**PROBLEM TO SOLVE:**
Output all records verbatim.

(Stored records)

* * * * *

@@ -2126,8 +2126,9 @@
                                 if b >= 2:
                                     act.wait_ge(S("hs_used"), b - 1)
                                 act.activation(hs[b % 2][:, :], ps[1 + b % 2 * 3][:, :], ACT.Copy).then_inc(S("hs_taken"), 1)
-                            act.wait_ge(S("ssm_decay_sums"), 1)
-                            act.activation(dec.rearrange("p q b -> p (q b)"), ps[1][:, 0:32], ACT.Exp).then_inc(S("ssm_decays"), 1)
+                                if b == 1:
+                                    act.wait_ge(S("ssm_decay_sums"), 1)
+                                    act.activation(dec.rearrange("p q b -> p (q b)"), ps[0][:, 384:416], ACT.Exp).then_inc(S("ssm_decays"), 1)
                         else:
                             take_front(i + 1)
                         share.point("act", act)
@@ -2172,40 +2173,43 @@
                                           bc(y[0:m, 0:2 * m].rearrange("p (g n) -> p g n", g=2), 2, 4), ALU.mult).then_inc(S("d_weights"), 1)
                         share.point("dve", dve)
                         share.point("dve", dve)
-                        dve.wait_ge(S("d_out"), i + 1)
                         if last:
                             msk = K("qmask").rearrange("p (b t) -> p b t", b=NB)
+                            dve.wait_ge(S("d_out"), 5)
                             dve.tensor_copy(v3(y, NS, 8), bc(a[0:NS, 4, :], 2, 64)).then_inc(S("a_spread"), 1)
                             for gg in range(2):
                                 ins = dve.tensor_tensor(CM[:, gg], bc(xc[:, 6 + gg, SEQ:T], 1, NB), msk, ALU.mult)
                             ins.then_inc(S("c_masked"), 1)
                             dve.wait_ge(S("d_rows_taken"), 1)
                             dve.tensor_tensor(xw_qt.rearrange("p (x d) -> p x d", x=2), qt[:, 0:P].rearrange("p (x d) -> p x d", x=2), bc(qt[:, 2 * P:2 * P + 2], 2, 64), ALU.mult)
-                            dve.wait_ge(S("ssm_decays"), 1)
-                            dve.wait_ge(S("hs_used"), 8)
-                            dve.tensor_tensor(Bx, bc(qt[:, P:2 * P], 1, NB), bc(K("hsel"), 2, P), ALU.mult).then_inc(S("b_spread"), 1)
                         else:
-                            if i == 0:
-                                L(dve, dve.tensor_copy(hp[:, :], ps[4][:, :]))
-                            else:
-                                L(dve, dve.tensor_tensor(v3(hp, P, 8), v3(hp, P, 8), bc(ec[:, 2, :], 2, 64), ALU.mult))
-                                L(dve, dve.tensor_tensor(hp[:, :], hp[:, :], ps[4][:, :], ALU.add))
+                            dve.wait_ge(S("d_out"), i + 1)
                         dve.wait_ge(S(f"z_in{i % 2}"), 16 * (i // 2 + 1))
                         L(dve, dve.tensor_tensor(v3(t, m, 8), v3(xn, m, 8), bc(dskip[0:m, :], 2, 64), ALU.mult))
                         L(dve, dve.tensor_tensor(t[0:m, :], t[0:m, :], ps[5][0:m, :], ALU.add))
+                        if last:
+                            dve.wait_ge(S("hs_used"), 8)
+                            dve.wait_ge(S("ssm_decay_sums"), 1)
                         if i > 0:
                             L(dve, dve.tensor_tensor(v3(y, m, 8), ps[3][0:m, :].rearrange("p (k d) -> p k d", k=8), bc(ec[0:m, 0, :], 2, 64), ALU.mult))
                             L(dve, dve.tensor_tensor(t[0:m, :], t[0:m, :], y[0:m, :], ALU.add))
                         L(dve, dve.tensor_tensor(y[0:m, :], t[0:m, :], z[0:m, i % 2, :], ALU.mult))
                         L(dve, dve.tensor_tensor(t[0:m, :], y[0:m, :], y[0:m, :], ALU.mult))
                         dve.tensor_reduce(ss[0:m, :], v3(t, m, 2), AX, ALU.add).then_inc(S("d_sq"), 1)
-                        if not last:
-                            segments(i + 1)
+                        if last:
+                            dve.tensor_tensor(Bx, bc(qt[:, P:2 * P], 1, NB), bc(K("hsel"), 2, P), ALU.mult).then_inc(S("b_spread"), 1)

* * * * *

**WRITTEN ANSWER:**
@@ -2126,8 +2126,9 @@
                                 if b >= 2:
                                     act.wait_ge(S("hs_used"), b - 1)
                                 act.activation(hs[b % 2][:, :], ps[1 + b % 2 * 3][:, :], ACT.Copy).then_inc(S("hs_taken"), 1)
-                            act.wait_ge(S("ssm_decay_sums"), 1)
-                            act.activation(dec.rearrange("p q b -> p (q b)"), ps[1][:, 0:32], ACT.Exp).then_inc(S("ssm_decays"), 1)
+                                if b == 1:
+                                    act.wait_ge(S("ssm_decay_sums"), 1)
+                                    act.activation(dec.rearrange("p q b -> p (q b)"), ps[0][:, 384:416], ACT.Exp).then_inc(S("ssm_decays"), 1)
                         else:
                             take_front(i + 1)
                         share.point("act", act)
@@ -2172,40 +2173,43 @@
                                           bc(y[0:m, 0:2 * m].rearrange("p (g n) -> p g n", g=2), 2, 4), ALU.mult).then_inc(S("d_weights"), 1)
                         share.point("dve", dve)
                         share.point("dve", dve)
-                        dve.wait_ge(S("d_out"), i + 1)
                         if last:
                             msk = K("qmask").rearrange("p (b t) -> p b t", b=NB)
+                            dve.wait_ge(S("d_out"), 5)
                             dve.tensor_copy(v3(y, NS, 8), bc(a[0:NS, 4, :], 2, 64)).then_inc(S("a_spread"), 1)
                             for gg in range(2):
                                 ins = dve.tensor_tensor(CM[:, gg], bc(xc[:, 6 + gg, SEQ:T], 1, NB), msk, ALU.mult)
                             ins.then_inc(S("c_masked"), 1)
                             dve.wait_ge(S("d_rows_taken"), 1)
                             dve.tensor_tensor(xw_qt.rearrange("p (x d) -> p x d", x=2), qt[:, 0:P].rearrange("p (x d) -> p x d", x=2), bc(qt[:, 2 * P:2 * P + 2], 2, 64), ALU.mult)
-                            dve.wait_ge(S("ssm_decays"), 1)
-                            dve.wait_ge(S("hs_used"), 8)
-                            dve.tensor_tensor(Bx, bc(qt[:, P:2 * P], 1, NB), bc(K("hsel"), 2, P), ALU.mult).then_inc(S("b_spread"), 1)
                         else:
-                            if i == 0:
-                                L(dve, dve.tensor_copy(hp[:, :], ps[4][:, :]))
-                            else:
-                                L(dve, dve.tensor_tensor(v3(hp, P, 8), v3(hp, P, 8), bc(ec[:, 2, :], 2, 64), ALU.mult))
-                                L(dve, dve.tensor_tensor(hp[:, :], hp[:, :], ps[4][:, :], ALU.add))
+                            dve.wait_ge(S("d_out"), i + 1)
                         dve.wait_ge(S(f"z_in{i % 2}"), 16 * (i // 2 + 1))
                         L(dve, dve.tensor_tensor(v3(t, m, 8), v3(xn, m, 8), bc(dskip[0:m, :], 2, 64), ALU.mult))
                         L(dve, dve.tensor_tensor(t[0:m, :], t[0:m, :], ps[5][0:m, :], ALU.add))
+                        if last:
+                            dve.wait_ge(S("hs_used"), 8)
+                            dve.wait_ge(S("ssm_decay_sums"), 1)
                         if i > 0:
                             L(dve, dve.tensor_tensor(v3(y, m, 8), ps[3][0:m, :].rearrange("p (k d) -> p k d", k=8), bc(ec[0:m, 0, :], 2, 64), ALU.mult))
                             L(dve, dve.tensor_tensor(t[0:m, :], t[0:m, :], y[0:m, :], ALU.add))
                         L(dve, dve.tensor_tensor(y[0:m, :], t[0:m, :], z[0:m, i % 2, :], ALU.mult))
                         L(dve, dve.tensor_tensor(t[0:m, :], y[0:m, :], y[0:m, :], ALU.mult))
                         dve.tensor_reduce(ss[0:m, :], v3(t, m, 2), AX, ALU.add).then_inc(S("d_sq"), 1)
-                        if not last:
-                            segments(i + 1)
+                        if last:
+                            dve.tensor_tensor(Bx, bc(qt[:, P:2 * P], 1, NB), bc(K("hsel"), 2, P), ALU.mult).then_inc(S("b_spread"), 1)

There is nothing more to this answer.